■ **What to work on**
Read through the entries below and return each line with the word "packets".

Dataset records:

━━━━━━━━━━━━━━━━

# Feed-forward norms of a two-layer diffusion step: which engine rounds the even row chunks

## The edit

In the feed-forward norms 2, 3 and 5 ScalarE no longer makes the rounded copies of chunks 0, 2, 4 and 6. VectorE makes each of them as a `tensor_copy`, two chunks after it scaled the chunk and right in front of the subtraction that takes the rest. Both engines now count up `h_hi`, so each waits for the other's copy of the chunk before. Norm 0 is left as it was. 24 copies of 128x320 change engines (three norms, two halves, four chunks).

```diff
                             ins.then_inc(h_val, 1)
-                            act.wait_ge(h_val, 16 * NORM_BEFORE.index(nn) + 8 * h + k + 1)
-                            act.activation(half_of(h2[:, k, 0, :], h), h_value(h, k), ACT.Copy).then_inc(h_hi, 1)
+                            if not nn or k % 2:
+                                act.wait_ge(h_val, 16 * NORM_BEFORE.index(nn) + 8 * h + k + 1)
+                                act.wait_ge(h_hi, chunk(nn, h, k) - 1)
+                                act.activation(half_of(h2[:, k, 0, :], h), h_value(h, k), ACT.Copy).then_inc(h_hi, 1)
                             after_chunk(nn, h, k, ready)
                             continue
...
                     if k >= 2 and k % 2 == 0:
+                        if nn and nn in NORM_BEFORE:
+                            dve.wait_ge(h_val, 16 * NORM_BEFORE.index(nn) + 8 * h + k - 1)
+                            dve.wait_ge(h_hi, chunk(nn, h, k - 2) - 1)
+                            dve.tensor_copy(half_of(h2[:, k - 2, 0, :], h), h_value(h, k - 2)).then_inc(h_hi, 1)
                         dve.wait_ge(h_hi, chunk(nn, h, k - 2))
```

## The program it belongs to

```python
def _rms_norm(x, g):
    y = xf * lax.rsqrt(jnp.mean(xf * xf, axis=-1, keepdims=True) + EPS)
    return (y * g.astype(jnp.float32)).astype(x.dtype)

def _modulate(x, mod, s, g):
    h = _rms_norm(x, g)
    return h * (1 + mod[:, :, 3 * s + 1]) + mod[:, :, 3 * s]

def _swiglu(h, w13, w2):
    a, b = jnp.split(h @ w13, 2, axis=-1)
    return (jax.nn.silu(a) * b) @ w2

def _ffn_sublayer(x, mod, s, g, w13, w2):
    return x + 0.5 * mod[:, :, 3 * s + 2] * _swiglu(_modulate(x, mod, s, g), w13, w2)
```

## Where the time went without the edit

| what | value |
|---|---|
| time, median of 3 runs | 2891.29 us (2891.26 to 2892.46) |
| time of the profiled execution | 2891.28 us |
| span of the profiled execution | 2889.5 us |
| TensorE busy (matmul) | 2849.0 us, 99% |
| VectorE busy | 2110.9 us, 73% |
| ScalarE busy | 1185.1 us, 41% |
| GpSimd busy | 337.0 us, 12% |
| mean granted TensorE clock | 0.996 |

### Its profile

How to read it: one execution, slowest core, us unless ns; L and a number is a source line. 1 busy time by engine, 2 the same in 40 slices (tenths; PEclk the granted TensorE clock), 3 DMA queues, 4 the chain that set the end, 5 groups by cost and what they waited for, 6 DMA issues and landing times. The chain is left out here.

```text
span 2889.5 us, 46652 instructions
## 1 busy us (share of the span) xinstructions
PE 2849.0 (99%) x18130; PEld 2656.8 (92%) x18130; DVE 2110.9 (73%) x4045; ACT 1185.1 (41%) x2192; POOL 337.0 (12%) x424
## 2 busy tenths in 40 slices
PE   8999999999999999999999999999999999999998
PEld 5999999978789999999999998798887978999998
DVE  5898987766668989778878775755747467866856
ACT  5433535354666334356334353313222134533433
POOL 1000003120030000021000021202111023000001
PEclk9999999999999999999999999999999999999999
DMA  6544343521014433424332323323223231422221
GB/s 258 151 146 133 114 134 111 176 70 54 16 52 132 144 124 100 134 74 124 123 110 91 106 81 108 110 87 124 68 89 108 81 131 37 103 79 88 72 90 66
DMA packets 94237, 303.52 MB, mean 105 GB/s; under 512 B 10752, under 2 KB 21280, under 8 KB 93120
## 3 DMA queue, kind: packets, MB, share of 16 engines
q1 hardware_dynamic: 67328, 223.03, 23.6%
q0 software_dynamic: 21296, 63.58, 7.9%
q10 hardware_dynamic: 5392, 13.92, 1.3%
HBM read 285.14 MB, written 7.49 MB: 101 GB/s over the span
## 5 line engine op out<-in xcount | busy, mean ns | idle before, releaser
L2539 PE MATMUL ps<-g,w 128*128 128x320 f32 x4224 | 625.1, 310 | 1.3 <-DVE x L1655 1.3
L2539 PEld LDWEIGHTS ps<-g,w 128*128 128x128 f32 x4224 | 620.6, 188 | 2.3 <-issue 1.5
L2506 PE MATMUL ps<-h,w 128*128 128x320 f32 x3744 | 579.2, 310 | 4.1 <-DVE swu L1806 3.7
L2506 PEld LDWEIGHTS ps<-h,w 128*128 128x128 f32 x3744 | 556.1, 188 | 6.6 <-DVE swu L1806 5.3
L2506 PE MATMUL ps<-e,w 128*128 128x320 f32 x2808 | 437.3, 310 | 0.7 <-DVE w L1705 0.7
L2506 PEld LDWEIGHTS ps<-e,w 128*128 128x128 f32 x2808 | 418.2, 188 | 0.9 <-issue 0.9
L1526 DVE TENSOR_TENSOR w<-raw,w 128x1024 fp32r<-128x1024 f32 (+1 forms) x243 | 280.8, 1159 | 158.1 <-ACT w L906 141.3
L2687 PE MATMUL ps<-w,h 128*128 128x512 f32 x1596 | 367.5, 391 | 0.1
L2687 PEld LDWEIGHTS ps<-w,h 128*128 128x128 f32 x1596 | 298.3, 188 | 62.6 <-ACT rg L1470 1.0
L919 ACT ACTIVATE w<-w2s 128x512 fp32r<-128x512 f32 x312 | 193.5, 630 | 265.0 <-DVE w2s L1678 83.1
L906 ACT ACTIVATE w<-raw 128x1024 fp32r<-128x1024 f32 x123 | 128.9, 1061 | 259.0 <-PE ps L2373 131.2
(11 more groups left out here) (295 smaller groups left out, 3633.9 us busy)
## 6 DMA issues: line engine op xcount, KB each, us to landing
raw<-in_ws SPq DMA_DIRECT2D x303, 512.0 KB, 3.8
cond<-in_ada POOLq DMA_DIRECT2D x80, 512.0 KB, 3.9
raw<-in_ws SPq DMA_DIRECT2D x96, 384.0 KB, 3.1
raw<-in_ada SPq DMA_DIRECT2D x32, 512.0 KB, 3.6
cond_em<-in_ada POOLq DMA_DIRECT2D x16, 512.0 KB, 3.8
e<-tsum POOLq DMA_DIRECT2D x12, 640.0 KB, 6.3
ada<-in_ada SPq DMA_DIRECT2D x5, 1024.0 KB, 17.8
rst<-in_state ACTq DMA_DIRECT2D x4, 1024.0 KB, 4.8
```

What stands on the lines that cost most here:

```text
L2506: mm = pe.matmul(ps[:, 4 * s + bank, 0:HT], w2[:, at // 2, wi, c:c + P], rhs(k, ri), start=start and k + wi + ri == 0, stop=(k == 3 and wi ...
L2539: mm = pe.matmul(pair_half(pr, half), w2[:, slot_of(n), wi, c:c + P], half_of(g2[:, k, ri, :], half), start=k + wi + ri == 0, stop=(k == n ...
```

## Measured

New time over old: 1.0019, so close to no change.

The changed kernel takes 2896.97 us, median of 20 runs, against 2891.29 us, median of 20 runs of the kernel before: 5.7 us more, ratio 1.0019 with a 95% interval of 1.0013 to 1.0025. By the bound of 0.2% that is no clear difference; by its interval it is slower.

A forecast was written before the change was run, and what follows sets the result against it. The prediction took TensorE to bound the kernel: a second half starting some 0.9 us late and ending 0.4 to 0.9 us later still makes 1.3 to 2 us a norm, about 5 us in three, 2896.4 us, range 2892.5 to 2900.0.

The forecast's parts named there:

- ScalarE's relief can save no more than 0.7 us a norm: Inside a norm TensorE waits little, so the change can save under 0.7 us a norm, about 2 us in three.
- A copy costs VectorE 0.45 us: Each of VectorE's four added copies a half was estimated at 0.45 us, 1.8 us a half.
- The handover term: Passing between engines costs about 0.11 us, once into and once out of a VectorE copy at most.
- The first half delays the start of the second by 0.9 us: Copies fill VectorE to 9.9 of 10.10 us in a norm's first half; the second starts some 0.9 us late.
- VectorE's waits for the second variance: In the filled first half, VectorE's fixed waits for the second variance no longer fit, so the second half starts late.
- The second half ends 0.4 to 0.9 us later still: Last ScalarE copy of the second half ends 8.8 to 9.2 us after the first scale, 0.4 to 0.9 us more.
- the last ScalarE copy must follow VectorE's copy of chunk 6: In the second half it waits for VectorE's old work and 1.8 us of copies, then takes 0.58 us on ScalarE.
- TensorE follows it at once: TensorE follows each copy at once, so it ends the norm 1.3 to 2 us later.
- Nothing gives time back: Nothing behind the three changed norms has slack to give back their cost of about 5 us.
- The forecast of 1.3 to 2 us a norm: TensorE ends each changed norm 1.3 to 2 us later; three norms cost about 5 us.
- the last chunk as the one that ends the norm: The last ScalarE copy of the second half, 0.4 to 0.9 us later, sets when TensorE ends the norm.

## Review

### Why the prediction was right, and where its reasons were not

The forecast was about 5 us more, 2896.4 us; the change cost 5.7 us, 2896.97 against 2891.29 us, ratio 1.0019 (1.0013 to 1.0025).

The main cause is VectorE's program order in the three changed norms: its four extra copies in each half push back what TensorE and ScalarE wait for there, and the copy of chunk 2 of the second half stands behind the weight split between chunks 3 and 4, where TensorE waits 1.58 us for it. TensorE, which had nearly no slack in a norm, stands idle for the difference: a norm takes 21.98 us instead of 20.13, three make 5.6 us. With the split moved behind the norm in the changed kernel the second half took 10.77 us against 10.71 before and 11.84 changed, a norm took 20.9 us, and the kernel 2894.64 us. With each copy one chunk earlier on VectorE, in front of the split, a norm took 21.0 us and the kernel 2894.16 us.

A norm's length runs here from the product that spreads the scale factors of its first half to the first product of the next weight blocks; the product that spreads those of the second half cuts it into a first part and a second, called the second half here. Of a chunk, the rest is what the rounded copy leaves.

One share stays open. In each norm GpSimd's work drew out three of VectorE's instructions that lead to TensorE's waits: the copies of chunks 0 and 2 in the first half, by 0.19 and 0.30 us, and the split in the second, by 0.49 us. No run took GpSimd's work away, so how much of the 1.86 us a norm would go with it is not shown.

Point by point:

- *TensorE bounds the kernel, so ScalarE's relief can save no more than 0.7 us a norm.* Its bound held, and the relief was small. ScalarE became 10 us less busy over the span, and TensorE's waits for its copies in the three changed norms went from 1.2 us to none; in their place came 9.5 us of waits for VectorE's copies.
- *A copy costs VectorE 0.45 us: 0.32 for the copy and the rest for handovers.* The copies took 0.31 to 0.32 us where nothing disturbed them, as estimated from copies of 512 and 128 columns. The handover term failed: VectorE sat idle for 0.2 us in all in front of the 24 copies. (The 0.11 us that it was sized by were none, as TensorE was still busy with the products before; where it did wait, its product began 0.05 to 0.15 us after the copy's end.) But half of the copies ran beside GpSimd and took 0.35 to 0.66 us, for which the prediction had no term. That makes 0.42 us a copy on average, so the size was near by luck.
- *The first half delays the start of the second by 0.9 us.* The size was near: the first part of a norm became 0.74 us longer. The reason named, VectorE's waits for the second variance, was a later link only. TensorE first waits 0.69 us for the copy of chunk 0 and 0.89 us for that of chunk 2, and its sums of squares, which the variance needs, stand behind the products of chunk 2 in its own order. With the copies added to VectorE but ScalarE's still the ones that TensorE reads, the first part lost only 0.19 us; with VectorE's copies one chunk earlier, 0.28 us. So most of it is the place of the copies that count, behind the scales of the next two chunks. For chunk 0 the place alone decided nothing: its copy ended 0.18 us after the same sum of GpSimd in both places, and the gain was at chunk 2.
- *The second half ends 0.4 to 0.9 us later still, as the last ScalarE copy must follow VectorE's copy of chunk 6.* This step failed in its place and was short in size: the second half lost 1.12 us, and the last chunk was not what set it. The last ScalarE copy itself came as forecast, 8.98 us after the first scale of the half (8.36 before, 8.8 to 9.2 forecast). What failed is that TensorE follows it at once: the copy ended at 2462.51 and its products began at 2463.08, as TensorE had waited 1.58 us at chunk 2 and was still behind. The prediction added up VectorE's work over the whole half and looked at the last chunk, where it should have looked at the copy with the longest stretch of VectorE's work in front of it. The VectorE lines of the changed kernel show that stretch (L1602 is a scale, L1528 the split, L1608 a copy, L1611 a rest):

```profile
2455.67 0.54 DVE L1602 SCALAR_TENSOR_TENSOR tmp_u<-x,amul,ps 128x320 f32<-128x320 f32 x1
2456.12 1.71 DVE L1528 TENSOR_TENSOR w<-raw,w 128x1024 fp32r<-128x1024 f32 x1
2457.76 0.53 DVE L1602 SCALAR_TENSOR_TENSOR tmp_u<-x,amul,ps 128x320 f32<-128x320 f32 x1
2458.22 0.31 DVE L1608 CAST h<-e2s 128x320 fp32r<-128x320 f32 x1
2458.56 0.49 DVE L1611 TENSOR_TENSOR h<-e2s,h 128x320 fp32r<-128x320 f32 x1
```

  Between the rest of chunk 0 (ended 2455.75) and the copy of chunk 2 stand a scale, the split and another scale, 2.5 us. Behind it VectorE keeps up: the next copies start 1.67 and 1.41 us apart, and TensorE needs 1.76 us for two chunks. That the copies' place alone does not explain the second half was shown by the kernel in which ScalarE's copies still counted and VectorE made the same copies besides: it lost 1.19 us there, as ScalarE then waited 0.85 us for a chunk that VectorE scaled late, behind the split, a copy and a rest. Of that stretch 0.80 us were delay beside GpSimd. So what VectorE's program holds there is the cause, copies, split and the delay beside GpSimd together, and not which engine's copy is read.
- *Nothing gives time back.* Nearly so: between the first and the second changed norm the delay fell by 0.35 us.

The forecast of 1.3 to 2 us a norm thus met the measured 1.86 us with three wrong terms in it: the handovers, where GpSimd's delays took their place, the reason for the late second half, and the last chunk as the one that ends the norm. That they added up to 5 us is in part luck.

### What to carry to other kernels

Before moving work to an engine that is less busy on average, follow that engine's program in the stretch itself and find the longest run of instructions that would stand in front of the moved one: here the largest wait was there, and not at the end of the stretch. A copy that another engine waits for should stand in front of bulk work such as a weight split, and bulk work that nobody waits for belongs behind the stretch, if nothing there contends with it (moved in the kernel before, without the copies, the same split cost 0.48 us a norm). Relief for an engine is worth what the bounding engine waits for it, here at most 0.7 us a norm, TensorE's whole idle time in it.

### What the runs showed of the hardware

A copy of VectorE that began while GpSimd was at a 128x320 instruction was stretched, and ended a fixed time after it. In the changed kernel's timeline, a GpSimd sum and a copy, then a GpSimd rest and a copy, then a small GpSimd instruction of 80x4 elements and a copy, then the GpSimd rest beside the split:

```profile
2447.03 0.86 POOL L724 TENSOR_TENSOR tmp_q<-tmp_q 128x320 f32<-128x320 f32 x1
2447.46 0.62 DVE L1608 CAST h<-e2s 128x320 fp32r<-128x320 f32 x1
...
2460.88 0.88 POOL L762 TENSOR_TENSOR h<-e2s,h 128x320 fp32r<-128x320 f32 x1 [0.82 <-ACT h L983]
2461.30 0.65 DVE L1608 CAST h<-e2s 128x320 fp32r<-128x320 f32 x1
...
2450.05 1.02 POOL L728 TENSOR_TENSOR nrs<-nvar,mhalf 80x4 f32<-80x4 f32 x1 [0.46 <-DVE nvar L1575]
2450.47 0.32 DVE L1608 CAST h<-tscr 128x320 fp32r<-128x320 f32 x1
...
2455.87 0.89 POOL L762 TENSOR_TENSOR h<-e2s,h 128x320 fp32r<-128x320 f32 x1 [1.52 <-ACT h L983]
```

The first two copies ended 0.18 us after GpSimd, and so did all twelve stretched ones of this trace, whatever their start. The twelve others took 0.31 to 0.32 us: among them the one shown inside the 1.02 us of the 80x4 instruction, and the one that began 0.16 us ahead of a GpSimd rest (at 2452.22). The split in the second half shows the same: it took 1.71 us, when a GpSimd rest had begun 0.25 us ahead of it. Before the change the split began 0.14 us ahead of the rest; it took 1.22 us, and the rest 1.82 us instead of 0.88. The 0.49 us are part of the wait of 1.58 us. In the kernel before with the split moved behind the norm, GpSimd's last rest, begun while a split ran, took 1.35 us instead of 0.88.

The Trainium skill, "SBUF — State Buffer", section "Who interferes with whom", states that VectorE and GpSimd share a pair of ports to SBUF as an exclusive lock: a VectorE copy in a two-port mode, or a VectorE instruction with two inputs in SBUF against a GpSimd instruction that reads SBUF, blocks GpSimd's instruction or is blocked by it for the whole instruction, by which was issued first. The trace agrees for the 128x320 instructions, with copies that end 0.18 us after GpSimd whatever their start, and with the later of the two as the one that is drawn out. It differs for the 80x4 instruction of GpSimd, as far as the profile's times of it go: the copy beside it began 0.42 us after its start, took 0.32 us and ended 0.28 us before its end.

━━━━━━━━━━━━━━━━

■ **Your response**
DMA packets 94237, 303.52 MB, mean 105 GB/s; under 512 B 10752, under 2 KB 21280, under 8 KB 93120
## 3 DMA queue, kind: packets, MB, share of 16 engines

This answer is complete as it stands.